++++ SUPPLIED DATA ++++

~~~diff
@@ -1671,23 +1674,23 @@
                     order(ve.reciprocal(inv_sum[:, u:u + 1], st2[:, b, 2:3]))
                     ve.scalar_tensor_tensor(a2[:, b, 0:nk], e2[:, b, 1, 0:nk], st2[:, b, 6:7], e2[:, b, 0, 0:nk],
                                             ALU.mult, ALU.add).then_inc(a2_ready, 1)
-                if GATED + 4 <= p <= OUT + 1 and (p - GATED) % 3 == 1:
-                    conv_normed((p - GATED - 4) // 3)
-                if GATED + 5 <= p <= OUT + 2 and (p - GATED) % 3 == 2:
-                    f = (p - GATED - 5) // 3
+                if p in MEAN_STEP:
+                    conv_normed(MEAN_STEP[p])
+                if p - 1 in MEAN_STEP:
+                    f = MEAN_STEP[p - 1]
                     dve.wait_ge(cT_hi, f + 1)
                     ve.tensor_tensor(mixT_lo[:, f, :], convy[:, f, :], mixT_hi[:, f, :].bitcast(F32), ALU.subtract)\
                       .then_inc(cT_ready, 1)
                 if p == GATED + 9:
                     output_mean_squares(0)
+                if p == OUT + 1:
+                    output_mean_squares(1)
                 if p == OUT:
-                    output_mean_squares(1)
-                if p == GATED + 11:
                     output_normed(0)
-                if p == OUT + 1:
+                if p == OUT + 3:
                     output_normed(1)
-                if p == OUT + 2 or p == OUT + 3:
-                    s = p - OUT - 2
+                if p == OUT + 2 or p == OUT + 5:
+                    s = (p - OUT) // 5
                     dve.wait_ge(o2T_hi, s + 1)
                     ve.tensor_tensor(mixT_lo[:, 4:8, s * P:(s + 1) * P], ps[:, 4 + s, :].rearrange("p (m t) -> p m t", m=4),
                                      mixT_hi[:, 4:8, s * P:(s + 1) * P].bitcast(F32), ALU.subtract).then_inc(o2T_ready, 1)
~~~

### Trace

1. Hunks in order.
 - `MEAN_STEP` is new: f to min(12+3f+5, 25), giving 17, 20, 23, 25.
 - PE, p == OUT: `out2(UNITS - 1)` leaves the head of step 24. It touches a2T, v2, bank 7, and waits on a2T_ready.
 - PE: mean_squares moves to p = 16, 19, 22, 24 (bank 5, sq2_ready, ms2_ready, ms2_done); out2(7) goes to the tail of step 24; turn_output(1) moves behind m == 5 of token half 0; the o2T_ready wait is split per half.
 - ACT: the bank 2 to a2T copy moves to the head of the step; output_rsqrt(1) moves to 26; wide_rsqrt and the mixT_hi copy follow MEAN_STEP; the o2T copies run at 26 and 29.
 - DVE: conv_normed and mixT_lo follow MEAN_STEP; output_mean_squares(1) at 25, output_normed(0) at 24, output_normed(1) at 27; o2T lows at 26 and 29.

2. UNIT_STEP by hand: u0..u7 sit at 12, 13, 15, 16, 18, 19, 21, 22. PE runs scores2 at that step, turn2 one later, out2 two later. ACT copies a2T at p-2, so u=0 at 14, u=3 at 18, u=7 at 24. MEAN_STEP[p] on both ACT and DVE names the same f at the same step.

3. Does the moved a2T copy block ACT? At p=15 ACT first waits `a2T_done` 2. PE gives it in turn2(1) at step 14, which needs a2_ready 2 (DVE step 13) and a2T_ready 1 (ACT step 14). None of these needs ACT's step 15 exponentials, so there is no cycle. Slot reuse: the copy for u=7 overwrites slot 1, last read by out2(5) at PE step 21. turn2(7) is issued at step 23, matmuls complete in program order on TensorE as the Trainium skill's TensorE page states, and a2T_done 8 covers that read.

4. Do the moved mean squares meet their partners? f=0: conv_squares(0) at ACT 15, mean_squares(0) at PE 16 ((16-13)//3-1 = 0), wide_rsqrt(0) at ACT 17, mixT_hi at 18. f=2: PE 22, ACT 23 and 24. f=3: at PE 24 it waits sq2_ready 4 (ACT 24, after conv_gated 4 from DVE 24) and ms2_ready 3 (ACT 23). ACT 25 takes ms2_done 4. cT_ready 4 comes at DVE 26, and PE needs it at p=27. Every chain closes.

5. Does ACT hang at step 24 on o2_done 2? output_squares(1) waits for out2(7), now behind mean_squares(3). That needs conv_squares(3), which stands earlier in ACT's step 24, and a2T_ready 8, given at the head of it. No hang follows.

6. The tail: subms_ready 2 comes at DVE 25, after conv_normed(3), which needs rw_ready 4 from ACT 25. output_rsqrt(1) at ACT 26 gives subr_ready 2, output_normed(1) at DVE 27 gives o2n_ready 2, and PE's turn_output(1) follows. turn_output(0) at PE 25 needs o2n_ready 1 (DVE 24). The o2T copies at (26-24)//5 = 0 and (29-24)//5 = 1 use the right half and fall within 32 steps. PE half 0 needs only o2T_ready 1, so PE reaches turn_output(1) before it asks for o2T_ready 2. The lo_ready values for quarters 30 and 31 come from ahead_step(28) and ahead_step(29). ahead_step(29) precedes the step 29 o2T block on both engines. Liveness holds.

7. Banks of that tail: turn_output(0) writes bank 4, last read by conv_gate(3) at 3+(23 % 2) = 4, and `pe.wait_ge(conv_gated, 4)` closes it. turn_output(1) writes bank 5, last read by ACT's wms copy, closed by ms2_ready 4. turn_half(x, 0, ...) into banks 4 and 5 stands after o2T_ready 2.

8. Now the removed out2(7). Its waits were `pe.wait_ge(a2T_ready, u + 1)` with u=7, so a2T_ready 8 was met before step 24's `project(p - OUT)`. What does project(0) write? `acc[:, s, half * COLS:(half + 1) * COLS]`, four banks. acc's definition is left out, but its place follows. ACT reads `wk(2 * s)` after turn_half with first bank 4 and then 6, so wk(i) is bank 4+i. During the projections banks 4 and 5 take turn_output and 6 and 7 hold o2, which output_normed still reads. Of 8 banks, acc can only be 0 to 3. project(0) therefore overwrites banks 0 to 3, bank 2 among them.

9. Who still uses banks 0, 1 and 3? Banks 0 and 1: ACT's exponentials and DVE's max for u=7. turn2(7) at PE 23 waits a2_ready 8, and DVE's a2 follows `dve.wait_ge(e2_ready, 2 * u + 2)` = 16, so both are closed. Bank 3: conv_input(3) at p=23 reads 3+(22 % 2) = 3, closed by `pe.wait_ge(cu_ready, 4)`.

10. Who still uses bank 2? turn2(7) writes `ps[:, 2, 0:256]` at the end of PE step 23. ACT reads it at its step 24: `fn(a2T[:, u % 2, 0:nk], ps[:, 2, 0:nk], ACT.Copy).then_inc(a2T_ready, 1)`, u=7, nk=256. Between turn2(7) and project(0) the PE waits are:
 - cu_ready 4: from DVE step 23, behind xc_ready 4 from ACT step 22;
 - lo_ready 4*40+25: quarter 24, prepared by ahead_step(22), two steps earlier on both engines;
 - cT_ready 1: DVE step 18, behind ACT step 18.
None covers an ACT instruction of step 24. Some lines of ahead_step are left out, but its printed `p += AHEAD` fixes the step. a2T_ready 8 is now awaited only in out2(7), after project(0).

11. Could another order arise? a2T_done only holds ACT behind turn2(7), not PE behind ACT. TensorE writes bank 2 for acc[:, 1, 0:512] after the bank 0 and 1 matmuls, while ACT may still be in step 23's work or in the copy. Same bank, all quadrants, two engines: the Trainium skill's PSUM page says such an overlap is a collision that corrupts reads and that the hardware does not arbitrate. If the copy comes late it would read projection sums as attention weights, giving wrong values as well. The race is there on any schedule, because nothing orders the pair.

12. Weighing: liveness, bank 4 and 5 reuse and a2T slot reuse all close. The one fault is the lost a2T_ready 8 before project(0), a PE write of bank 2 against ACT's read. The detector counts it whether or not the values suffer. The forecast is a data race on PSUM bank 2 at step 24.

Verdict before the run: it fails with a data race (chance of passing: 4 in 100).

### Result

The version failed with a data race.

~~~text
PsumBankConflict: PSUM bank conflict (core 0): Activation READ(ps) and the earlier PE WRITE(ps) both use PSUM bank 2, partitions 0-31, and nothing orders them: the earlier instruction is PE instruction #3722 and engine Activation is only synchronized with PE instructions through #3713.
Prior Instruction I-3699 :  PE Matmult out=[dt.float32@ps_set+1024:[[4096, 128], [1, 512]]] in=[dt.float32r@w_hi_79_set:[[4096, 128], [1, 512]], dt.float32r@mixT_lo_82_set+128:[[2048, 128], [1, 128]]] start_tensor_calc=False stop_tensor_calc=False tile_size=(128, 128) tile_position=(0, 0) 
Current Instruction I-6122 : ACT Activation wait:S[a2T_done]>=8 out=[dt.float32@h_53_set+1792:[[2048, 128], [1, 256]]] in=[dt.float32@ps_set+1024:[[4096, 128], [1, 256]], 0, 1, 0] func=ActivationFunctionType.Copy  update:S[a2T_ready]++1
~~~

++++

■ TASK DESCRIPTION:
Above are the records; repeat exactly the lines from the one holding "10. Who still" down to the one holding "11. Could another", end lines included.

■ RESPONSE AREA:
10. Who still uses bank 2? turn2(7) writes `ps[:, 2, 0:256]` at the end of PE step 23. ACT reads it at its step 24: `fn(a2T[:, u % 2, 0:nk], ps[:, 2, 0:nk], ACT.Copy).then_inc(a2T_ready, 1)`, u=7, nk=256. Between turn2(7) and project(0) the PE waits are:
 - cu_ready 4: from DVE step 23, behind xc_ready 4 from ACT step 22;
 - lo_ready 4*40+25: quarter 24, prepared by ahead_step(22), two steps earlier on both engines;
 - cT_ready 1: DVE step 18, behind ACT step 18.
None covers an ACT instruction of step 24. Some lines of ahead_step are left out, but its printed `p += AHEAD` fixes the step. a2T_ready 8 is now awaited only in out2(7), after project(0).

11. Could another order arise? a2T_done only holds ACT behind turn2(7), not PE behind ACT. TensorE writes bank 2 for acc[:, 1, 0:512] after the bank 0 and 1 matmuls, while ACT may still be in step 23's work or in the copy. Same bank, all quadrants, two engines: the Trainium skill's PSUM page says such an overlap is a collision that corrupts reads and that the hardware does not arbitrate. If the copy comes late it would read projection sums as attention weights, giving wrong values as well. The race is there on any schedule, because nothing orders the pair.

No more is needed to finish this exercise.